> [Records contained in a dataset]
# # # # #

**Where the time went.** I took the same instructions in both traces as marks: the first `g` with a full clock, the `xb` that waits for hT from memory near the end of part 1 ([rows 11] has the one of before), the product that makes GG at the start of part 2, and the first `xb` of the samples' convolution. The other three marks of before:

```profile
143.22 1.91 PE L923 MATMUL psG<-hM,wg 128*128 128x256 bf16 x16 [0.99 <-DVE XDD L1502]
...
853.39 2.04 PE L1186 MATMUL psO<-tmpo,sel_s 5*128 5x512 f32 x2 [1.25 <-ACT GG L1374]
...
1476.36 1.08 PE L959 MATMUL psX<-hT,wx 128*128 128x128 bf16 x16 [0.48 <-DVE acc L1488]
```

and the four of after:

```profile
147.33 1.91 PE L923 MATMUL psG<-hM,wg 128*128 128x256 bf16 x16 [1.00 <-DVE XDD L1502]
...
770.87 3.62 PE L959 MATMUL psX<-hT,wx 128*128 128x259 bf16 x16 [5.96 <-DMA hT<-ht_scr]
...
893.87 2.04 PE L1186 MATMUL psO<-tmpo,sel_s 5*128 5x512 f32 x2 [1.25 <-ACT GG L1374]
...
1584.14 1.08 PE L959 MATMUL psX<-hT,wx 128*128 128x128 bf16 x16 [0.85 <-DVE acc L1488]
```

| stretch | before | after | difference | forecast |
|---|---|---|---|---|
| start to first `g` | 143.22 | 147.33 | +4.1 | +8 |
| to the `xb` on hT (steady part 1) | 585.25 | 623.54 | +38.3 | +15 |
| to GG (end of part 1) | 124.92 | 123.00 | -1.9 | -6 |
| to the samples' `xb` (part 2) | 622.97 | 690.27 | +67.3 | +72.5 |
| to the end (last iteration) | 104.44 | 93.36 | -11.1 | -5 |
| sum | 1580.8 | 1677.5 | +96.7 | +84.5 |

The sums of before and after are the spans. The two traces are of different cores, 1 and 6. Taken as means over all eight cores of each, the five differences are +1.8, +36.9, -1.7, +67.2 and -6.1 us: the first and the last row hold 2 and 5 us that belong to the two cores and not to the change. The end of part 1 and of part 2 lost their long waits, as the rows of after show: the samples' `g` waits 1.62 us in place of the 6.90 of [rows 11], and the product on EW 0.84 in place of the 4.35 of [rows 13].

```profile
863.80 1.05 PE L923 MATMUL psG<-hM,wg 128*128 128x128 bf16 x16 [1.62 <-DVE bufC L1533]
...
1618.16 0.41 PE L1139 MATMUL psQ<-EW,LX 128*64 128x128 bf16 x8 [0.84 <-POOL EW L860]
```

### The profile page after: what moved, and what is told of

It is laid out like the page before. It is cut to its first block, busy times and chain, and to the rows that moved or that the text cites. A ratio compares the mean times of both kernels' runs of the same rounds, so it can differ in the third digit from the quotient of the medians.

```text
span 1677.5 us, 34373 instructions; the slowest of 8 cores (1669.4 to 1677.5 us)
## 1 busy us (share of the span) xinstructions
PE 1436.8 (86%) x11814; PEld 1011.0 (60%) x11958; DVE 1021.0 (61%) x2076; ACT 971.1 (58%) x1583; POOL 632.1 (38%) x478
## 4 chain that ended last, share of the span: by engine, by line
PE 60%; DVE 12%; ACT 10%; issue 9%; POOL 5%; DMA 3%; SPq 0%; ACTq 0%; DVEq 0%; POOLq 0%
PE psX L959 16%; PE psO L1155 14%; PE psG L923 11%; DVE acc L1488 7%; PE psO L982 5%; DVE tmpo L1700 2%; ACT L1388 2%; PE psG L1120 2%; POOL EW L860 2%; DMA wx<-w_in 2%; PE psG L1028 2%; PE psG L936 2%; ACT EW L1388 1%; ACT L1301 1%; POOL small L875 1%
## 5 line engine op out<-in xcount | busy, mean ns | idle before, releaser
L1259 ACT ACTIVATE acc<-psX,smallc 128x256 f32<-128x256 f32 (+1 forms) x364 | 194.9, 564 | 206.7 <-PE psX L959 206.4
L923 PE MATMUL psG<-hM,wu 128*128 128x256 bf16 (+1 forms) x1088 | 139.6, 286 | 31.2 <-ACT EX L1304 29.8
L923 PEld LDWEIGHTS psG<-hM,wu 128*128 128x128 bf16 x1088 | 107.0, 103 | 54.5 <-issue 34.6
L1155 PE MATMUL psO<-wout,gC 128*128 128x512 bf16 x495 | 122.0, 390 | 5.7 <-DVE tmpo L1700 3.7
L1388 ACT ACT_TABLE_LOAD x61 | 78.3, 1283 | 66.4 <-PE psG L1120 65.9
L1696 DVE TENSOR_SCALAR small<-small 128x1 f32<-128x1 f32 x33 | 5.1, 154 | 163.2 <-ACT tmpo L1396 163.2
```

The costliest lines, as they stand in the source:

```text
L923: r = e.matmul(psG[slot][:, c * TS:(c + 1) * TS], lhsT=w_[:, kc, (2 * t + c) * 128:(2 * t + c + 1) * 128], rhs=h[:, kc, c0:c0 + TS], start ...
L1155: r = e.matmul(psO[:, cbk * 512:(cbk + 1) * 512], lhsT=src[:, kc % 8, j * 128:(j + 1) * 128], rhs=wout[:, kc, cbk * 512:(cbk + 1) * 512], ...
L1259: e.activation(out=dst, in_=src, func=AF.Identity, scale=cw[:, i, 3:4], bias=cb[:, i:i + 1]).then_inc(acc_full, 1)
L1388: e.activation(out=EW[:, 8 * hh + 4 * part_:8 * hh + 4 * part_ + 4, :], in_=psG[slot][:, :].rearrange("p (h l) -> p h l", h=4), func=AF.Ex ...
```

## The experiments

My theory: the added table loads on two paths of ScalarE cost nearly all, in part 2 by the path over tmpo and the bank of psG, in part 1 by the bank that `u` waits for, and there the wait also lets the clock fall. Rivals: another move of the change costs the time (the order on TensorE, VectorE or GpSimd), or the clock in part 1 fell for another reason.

# # # # #

> [WORK REQUEST] Using the records above, repeat exactly the lines from the first one through the line with "1677.5 | +96.7 | +84.5 |".

> [SOLUTION TO THE PROBLEM]
**Where the time went.** I took the same instructions in both traces as marks: the first `g` with a full clock, the `xb` that waits for hT from memory near the end of part 1 ([rows 11] has the one of before), the product that makes GG at the start of part 2, and the first `xb` of the samples' convolution. The other three marks of before:

```profile
143.22 1.91 PE L923 MATMUL psG<-hM,wg 128*128 128x256 bf16 x16 [0.99 <-DVE XDD L1502]
...
853.39 2.04 PE L1186 MATMUL psO<-tmpo,sel_s 5*128 5x512 f32 x2 [1.25 <-ACT GG L1374]
...
1476.36 1.08 PE L959 MATMUL psX<-hT,wx 128*128 128x128 bf16 x16 [0.48 <-DVE acc L1488]
```

and the four of after:

```profile
147.33 1.91 PE L923 MATMUL psG<-hM,wg 128*128 128x256 bf16 x16 [1.00 <-DVE XDD L1502]
...
770.87 3.62 PE L959 MATMUL psX<-hT,wx 128*128 128x259 bf16 x16 [5.96 <-DMA hT<-ht_scr]
...
893.87 2.04 PE L1186 MATMUL psO<-tmpo,sel_s 5*128 5x512 f32 x2 [1.25 <-ACT GG L1374]
...
1584.14 1.08 PE L959 MATMUL psX<-hT,wx 128*128 128x128 bf16 x16 [0.85 <-DVE acc L1488]
```

| stretch | before | after | difference | forecast |
|---|---|---|---|---|
| start to first `g` | 143.22 | 147.33 | +4.1 | +8 |
| to the `xb` on hT (steady part 1) | 585.25 | 623.54 | +38.3 | +15 |
| to GG (end of part 1) | 124.92 | 123.00 | -1.9 | -6 |
| to the samples' `xb` (part 2) | 622.97 | 690.27 | +67.3 | +72.5 |
| to the end (last iteration) | 104.44 | 93.36 | -11.1 | -5 |
| sum | 1580.8 | 1677.5 | +96.7 | +84.5 |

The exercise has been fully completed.